Filter the records for lines holding the string "starts".

> **The data**:
■ ■ ■ ■ ■
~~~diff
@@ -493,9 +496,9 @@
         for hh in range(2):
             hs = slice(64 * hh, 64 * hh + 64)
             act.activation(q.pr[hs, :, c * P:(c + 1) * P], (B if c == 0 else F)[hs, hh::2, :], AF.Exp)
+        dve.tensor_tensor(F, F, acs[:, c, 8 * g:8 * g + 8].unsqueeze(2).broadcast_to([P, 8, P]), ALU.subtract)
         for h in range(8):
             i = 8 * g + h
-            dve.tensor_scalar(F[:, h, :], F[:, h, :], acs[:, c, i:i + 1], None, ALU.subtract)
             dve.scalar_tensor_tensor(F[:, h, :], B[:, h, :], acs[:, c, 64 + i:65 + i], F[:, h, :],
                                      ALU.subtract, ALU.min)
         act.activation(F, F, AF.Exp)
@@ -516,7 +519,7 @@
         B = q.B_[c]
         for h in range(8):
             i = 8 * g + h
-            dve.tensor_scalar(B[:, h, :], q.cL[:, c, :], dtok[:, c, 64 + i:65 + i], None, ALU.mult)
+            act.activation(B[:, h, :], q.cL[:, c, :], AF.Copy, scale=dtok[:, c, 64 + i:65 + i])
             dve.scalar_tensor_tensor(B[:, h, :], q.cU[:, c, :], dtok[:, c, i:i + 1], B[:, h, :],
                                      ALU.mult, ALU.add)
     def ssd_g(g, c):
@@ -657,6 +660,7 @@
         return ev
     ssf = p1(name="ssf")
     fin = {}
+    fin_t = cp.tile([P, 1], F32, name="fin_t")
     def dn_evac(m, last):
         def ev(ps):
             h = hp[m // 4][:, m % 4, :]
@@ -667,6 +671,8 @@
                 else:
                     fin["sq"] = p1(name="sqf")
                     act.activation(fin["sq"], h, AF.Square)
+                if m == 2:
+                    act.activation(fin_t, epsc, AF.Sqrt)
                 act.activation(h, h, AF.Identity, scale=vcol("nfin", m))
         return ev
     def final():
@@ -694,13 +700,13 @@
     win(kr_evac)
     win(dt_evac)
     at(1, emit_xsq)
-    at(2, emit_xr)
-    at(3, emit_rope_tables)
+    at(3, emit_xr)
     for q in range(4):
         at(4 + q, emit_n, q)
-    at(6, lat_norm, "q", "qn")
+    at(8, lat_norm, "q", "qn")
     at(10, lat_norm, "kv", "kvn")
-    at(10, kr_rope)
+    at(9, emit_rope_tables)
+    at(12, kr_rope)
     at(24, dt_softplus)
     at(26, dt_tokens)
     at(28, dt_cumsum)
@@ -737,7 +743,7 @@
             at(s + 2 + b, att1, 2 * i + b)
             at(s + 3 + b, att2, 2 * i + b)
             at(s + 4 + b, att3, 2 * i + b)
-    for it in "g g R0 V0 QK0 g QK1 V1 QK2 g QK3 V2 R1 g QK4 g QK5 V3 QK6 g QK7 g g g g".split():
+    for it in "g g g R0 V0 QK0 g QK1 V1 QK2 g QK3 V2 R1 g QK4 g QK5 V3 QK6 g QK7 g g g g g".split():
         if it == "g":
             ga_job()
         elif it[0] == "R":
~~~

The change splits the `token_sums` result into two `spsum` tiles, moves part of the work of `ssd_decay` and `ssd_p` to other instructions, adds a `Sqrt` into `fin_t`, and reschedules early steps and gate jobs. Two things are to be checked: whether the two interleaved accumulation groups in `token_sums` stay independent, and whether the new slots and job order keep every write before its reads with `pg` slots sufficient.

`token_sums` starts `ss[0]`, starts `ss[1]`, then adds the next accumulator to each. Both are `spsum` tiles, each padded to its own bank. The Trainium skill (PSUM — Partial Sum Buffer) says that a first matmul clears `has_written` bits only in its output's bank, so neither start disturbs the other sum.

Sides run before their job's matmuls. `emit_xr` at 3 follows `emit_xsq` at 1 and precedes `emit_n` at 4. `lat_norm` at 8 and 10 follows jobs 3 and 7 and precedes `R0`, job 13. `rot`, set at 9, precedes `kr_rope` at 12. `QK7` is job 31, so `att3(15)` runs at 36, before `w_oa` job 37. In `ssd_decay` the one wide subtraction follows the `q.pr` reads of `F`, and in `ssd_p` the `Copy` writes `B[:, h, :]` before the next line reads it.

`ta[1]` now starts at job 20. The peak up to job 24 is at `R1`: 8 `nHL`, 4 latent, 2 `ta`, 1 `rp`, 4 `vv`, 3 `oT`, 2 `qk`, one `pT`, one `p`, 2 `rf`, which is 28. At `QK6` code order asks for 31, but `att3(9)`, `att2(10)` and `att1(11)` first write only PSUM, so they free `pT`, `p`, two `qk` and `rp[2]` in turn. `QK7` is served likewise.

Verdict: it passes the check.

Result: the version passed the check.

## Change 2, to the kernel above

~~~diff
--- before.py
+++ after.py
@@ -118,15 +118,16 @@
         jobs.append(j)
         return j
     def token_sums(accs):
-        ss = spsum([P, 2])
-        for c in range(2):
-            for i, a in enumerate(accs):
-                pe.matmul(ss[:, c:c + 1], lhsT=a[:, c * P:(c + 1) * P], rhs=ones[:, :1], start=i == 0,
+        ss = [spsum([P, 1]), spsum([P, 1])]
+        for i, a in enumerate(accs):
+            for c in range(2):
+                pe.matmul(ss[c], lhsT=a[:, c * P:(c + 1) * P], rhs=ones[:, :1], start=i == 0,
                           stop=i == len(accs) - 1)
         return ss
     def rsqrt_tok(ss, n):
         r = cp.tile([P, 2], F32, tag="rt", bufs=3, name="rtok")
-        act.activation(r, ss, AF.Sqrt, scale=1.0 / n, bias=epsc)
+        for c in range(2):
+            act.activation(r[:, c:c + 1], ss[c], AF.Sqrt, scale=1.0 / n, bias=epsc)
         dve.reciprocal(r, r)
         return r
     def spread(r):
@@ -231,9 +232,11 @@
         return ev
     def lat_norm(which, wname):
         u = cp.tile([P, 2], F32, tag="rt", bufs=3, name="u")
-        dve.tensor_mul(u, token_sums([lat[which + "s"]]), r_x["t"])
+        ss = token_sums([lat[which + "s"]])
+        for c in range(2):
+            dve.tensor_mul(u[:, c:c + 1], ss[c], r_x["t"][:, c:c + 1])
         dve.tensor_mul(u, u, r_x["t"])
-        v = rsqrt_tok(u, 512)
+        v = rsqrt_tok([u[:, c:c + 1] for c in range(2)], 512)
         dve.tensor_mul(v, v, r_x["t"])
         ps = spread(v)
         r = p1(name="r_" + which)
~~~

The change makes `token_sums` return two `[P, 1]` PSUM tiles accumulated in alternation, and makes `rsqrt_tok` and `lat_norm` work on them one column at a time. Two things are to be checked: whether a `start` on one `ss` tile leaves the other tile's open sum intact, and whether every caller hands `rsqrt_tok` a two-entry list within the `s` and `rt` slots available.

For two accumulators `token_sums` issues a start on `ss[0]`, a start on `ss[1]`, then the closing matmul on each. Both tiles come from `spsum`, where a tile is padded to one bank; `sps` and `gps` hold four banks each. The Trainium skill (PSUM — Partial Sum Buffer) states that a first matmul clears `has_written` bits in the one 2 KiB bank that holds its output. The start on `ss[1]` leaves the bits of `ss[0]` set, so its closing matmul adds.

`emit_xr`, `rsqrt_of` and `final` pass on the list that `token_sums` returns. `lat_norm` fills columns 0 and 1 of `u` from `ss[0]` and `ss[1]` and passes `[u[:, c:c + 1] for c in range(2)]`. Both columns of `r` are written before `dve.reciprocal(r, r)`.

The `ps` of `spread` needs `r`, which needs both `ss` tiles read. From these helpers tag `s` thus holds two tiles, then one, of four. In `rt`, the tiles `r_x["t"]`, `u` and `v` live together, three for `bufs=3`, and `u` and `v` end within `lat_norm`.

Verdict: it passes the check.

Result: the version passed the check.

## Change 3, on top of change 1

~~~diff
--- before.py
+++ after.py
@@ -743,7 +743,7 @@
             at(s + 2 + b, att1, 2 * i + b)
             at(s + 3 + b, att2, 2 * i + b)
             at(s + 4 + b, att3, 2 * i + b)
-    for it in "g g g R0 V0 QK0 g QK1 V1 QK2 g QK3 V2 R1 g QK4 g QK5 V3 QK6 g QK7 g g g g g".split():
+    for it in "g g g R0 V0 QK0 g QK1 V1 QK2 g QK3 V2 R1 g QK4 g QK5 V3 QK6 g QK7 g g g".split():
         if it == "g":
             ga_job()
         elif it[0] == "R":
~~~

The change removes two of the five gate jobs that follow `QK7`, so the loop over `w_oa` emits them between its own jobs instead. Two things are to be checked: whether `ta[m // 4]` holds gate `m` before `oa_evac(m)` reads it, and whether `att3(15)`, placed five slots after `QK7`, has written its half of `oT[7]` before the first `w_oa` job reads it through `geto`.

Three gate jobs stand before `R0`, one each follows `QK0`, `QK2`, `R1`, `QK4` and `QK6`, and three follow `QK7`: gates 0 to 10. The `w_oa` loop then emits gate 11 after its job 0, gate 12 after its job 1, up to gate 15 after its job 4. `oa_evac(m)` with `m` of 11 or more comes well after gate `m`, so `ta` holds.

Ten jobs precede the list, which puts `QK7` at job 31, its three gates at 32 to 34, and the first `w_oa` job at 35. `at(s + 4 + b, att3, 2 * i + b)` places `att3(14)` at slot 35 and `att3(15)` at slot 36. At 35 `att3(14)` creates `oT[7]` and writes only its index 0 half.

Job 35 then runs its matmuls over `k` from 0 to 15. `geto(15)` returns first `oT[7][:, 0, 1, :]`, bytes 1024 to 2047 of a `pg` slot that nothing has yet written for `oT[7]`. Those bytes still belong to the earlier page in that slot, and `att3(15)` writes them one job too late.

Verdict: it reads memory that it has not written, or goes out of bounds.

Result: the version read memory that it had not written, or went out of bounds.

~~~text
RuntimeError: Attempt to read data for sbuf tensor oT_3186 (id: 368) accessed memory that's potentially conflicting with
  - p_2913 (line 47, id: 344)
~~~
■ ■ ■ ■ ■
> **Response to this exercise**:
`token_sums` starts `ss[0]`, starts `ss[1]`, then adds the next accumulator to each. Both are `spsum` tiles, each padded to its own bank. The Trainium skill (PSUM — Partial Sum Buffer) says that a first matmul clears `has_written` bits only in its output's bank, so neither start disturbs the other sum.
`ta[1]` now starts at job 20. The peak up to job 24 is at `R1`: 8 `nHL`, 4 latent, 2 `ta`, 1 `rp`, 4 `vv`, 3 `oT`, 2 `qk`, one `pT`, one `p`, 2 `rf`, which is 28. At `QK6` code order asks for 31, but `att3(9)`, `att2(10)` and `att1(11)` first write only PSUM, so they free `pT`, `p`, two `qk` and `rp[2]` in turn. `QK7` is served likewise.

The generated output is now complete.